### Collected data entries

Content starts

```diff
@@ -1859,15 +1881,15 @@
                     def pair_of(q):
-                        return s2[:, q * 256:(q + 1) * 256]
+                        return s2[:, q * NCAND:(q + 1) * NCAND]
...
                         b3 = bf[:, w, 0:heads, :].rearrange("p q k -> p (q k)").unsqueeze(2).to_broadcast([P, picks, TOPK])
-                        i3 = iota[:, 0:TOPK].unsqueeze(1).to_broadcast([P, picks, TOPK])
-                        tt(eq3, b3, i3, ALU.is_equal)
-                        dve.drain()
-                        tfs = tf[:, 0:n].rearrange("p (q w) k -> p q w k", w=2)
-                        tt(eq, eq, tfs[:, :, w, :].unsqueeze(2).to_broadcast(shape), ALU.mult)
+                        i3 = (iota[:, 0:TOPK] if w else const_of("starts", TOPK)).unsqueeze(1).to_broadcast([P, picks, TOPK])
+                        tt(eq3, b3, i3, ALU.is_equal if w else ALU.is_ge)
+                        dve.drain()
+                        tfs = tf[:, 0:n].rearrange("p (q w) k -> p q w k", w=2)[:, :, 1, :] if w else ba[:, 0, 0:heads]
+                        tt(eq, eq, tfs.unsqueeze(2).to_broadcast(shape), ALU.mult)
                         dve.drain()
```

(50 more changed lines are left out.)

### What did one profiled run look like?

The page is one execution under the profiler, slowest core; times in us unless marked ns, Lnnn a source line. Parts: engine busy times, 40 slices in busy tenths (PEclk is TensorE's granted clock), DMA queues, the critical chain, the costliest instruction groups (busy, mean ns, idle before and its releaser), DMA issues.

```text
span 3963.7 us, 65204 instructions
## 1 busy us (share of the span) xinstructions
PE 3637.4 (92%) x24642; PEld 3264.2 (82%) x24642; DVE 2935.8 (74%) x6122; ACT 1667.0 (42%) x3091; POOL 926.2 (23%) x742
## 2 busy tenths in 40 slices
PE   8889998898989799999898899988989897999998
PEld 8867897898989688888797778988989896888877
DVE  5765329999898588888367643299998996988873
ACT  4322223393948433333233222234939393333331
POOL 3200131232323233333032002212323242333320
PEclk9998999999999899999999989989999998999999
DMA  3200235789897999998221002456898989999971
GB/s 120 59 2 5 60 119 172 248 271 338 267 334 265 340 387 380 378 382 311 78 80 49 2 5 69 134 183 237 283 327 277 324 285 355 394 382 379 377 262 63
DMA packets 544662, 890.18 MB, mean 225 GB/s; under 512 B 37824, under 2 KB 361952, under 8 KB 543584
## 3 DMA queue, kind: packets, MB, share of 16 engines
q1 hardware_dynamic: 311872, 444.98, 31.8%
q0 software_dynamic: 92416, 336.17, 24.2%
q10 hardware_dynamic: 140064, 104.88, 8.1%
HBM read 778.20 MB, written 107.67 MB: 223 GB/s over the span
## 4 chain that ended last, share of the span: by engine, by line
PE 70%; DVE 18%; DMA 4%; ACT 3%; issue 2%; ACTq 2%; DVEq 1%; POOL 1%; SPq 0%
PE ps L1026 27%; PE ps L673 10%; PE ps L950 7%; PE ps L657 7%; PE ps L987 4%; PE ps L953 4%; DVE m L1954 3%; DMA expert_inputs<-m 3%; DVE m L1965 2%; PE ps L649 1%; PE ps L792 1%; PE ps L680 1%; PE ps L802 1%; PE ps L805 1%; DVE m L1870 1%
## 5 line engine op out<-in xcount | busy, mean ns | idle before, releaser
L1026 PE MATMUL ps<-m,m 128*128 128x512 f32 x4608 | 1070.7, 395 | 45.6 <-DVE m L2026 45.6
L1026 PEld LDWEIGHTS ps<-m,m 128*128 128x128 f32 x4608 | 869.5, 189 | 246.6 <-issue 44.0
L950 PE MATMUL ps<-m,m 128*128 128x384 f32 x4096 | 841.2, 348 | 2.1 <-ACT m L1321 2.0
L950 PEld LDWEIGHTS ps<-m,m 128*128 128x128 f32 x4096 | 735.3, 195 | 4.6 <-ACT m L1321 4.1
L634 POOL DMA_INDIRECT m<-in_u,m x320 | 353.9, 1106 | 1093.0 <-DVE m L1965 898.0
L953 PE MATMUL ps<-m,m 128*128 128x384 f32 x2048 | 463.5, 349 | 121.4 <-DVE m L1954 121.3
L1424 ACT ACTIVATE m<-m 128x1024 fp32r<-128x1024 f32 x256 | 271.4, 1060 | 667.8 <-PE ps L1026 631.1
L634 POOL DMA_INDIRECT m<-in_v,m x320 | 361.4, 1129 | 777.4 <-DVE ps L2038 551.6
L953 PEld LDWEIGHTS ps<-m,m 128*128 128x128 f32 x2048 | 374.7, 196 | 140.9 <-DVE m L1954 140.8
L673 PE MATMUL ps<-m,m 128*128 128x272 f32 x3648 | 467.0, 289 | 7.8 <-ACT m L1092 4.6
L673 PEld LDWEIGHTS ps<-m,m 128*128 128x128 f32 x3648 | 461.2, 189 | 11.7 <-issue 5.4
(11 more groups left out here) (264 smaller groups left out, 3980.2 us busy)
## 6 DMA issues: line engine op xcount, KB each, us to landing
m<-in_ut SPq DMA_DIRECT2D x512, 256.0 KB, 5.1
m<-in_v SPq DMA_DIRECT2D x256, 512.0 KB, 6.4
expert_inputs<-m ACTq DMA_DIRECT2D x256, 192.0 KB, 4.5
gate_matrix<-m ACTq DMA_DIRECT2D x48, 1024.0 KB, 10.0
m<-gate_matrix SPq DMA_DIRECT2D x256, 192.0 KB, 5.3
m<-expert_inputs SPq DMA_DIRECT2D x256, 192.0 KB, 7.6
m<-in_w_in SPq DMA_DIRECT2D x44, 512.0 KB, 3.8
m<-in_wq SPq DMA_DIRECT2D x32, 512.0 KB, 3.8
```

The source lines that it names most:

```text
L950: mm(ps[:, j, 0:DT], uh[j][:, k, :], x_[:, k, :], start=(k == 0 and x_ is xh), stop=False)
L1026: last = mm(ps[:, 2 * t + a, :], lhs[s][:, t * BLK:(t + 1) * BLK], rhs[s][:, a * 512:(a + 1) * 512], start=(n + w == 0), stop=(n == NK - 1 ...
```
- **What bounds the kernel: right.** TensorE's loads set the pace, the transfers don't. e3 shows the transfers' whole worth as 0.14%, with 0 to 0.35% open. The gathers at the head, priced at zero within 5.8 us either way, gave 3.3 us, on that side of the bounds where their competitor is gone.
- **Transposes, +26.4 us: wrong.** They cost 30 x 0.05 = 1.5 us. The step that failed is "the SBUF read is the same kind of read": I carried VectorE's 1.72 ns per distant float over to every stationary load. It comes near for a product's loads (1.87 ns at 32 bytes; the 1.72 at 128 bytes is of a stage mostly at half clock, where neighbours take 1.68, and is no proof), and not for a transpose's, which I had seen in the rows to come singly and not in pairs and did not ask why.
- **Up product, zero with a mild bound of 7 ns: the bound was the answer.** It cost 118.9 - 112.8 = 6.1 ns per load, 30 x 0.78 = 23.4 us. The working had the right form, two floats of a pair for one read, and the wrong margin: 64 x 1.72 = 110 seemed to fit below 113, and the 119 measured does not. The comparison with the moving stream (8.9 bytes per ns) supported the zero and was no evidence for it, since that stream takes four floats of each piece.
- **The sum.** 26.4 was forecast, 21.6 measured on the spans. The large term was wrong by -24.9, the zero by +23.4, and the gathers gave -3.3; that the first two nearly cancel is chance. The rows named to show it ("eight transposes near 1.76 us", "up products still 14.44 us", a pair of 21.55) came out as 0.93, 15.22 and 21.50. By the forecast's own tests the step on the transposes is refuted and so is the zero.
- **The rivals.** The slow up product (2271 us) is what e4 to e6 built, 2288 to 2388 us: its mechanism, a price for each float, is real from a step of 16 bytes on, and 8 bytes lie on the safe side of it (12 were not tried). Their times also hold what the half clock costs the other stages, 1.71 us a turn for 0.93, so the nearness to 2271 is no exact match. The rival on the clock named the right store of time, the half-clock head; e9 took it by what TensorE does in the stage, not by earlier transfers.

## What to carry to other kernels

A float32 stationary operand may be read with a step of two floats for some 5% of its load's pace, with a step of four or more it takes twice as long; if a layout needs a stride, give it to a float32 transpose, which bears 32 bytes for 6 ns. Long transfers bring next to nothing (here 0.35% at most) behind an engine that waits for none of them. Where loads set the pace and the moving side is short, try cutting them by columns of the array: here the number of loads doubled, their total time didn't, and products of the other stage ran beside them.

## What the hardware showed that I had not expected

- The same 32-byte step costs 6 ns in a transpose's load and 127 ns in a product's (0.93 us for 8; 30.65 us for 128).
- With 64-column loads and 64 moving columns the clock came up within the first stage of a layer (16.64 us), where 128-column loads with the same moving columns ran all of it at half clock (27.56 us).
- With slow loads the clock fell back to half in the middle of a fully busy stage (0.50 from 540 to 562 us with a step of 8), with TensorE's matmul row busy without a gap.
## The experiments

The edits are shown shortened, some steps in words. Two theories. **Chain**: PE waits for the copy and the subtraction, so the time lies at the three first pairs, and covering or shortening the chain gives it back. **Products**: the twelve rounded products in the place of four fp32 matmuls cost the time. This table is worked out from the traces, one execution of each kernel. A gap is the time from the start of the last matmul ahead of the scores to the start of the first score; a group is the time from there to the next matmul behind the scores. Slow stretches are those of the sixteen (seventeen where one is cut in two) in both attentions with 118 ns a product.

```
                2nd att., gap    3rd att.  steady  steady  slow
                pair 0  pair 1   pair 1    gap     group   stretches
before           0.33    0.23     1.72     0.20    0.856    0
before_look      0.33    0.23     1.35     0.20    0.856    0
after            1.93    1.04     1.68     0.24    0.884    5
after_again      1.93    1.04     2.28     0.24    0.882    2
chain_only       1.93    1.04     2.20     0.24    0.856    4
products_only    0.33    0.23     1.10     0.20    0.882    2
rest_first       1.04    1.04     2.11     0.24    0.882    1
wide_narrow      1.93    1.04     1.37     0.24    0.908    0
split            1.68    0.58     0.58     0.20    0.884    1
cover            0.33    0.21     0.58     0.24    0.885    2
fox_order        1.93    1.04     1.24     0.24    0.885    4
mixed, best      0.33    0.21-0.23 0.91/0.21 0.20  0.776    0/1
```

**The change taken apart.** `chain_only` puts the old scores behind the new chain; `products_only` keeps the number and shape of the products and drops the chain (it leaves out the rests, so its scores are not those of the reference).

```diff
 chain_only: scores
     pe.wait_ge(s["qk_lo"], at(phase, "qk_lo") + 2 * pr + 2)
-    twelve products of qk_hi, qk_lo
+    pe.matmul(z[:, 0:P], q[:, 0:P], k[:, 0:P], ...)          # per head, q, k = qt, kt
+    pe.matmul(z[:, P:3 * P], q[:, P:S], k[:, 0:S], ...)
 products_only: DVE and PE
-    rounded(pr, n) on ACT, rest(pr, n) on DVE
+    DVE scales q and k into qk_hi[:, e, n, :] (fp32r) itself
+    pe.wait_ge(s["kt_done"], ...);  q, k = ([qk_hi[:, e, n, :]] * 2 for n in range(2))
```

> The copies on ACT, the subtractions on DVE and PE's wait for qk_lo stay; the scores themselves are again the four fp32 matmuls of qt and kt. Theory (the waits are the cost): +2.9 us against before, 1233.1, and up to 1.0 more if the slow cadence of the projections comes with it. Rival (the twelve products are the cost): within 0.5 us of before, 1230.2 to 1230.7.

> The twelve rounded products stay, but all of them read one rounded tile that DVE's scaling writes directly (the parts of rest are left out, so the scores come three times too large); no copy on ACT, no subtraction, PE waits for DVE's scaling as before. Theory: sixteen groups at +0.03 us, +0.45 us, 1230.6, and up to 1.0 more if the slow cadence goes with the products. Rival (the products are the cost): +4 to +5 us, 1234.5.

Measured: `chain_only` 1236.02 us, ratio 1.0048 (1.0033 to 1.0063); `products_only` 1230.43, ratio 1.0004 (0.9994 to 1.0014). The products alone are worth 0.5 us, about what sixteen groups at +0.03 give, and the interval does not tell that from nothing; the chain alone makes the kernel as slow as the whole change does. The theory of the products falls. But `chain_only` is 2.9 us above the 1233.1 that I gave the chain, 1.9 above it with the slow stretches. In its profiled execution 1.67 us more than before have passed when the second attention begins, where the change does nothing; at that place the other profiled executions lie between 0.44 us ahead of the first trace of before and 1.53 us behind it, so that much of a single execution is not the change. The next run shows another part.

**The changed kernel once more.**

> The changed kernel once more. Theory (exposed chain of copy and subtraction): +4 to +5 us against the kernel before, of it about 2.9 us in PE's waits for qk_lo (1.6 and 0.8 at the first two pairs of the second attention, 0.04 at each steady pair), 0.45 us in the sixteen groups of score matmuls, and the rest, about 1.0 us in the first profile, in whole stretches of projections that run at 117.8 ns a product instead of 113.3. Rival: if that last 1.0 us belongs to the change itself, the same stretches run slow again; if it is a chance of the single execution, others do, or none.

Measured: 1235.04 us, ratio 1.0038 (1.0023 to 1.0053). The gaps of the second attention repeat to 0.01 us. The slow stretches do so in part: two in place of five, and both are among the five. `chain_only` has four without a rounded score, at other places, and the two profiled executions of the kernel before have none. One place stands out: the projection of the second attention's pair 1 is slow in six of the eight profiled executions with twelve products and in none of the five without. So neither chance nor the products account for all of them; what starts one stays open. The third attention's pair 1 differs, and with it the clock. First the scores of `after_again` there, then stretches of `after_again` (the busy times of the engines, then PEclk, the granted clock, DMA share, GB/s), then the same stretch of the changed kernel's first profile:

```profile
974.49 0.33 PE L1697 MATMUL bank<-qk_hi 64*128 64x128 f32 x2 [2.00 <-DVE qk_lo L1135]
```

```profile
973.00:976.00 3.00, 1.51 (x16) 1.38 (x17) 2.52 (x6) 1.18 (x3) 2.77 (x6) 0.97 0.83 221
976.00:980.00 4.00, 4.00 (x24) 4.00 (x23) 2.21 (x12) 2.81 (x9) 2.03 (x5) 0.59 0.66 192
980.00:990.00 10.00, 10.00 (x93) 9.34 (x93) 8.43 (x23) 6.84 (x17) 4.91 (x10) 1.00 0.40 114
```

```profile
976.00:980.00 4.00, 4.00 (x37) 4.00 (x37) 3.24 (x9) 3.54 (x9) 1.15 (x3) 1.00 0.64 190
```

Content ends

### Required work
Where a line in the records above includes the string "LDWEIGHTS", show it.

### Solved exercise
L1026 PEld LDWEIGHTS ps<-m,m 128*128 128x128 f32 x4608 | 869.5, 189 | 246.6 <-issue 44.0
L950 PEld LDWEIGHTS ps<-m,m 128*128 128x128 f32 x4096 | 735.3, 195 | 4.6 <-ACT m L1321 4.1
L953 PEld LDWEIGHTS ps<-m,m 128*128 128x128 f32 x2048 | 374.7, 196 | 140.9 <-DVE m L1954 140.8
L673 PEld LDWEIGHTS ps<-m,m 128*128 128x128 f32 x3648 | 461.2, 189 | 11.7 <-issue 5.4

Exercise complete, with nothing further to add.